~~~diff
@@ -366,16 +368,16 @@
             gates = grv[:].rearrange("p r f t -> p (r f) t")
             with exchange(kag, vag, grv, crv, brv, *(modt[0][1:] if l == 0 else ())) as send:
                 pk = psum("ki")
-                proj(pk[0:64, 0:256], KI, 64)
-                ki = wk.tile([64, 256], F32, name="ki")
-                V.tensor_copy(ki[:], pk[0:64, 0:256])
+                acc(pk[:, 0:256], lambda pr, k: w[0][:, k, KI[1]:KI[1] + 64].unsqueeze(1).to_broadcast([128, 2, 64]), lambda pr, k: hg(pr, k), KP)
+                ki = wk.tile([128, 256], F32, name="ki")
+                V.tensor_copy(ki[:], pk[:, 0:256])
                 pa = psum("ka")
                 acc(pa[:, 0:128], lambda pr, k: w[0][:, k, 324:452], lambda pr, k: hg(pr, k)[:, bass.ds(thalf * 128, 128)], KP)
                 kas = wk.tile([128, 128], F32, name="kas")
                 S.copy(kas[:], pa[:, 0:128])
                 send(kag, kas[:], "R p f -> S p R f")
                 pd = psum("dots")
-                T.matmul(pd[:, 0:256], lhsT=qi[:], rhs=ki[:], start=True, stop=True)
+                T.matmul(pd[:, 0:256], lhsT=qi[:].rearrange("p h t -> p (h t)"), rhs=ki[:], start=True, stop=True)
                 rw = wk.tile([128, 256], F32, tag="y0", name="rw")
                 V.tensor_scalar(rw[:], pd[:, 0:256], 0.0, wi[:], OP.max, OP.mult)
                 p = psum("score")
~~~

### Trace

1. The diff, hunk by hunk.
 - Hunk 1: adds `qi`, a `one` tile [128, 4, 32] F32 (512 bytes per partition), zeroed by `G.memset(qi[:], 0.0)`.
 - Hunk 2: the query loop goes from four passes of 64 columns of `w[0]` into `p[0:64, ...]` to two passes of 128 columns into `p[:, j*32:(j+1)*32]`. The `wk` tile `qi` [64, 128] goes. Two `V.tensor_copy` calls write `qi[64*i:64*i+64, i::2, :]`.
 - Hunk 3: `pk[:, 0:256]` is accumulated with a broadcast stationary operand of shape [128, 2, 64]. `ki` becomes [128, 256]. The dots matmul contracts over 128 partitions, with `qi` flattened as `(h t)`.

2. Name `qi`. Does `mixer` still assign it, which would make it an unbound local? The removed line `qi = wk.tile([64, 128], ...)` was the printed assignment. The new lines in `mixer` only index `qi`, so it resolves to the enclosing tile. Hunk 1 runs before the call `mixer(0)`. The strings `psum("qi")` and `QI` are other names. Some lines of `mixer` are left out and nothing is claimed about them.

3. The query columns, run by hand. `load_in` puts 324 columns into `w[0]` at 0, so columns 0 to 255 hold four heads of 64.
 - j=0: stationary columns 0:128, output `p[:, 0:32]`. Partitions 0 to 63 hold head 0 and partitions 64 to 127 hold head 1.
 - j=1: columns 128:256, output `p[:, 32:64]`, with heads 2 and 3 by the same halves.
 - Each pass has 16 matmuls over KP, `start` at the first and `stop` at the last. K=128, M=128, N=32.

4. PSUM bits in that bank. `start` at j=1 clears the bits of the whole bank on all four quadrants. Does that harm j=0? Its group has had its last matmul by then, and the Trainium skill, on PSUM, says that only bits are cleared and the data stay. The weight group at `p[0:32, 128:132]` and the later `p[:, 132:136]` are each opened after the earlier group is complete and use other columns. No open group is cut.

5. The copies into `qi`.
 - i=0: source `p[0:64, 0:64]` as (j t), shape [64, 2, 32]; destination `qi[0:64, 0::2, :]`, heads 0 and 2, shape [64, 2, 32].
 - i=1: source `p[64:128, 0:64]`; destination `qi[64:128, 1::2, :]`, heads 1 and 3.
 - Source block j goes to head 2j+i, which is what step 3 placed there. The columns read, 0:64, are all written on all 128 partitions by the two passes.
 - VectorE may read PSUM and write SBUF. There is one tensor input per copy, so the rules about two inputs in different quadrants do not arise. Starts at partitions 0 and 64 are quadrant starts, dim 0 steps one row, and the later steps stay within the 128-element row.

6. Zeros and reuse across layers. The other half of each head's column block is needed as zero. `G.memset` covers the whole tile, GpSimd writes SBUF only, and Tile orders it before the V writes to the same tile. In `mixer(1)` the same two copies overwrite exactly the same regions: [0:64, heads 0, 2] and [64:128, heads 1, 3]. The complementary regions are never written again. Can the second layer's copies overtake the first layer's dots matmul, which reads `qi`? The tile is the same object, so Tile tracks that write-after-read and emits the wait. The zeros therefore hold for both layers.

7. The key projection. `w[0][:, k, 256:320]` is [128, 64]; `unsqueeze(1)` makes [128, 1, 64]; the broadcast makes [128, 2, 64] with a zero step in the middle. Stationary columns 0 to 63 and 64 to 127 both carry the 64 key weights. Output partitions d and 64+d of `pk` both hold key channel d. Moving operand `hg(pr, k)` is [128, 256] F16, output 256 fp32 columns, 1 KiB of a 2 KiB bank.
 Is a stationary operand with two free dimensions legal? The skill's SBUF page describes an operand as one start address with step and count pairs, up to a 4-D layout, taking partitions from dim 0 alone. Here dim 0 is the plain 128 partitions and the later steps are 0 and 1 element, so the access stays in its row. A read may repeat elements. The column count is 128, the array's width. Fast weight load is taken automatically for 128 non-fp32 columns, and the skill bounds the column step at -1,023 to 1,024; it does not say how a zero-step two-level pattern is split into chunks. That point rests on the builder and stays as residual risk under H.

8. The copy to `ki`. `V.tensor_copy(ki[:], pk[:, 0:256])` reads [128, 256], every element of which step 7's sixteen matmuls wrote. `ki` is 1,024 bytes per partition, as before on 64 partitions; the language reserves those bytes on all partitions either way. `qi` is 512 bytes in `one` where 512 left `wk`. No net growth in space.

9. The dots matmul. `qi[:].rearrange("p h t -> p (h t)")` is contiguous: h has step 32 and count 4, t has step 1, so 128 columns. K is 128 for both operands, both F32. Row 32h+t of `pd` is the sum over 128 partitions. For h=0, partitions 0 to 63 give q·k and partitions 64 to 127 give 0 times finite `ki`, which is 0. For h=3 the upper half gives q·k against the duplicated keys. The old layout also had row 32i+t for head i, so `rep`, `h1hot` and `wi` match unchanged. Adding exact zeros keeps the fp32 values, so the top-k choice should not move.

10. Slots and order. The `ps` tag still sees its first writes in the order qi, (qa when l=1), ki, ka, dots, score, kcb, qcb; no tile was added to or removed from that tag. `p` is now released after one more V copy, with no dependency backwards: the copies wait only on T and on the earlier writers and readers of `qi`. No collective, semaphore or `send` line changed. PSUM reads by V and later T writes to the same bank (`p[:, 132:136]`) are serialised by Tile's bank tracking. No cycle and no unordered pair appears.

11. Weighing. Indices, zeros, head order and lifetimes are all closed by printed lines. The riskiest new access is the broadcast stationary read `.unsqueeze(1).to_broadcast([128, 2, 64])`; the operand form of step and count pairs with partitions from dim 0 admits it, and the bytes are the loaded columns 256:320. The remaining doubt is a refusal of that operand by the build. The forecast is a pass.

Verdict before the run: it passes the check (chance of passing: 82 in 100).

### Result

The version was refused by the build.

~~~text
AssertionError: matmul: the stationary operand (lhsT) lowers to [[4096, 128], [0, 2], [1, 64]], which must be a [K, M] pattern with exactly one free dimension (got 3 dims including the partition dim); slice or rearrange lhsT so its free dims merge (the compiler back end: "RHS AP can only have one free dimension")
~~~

★ ★ ★

Problem statement: Within the material above, transcribe exactly the lines that run from the line holding "- i=0: source" through the line holding "- i=1: source".

Task result:
 - i=0: source `p[0:64, 0:64]` as (j t), shape [64, 2, 32]; destination `qi[0:64, 0::2, :]`, heads 0 and 2, shape [64, 2, 32].
 - i=1: source `p[64:128, 0:64]`; destination `qi[64:128, 1::2, :]`, heads 1 and 3.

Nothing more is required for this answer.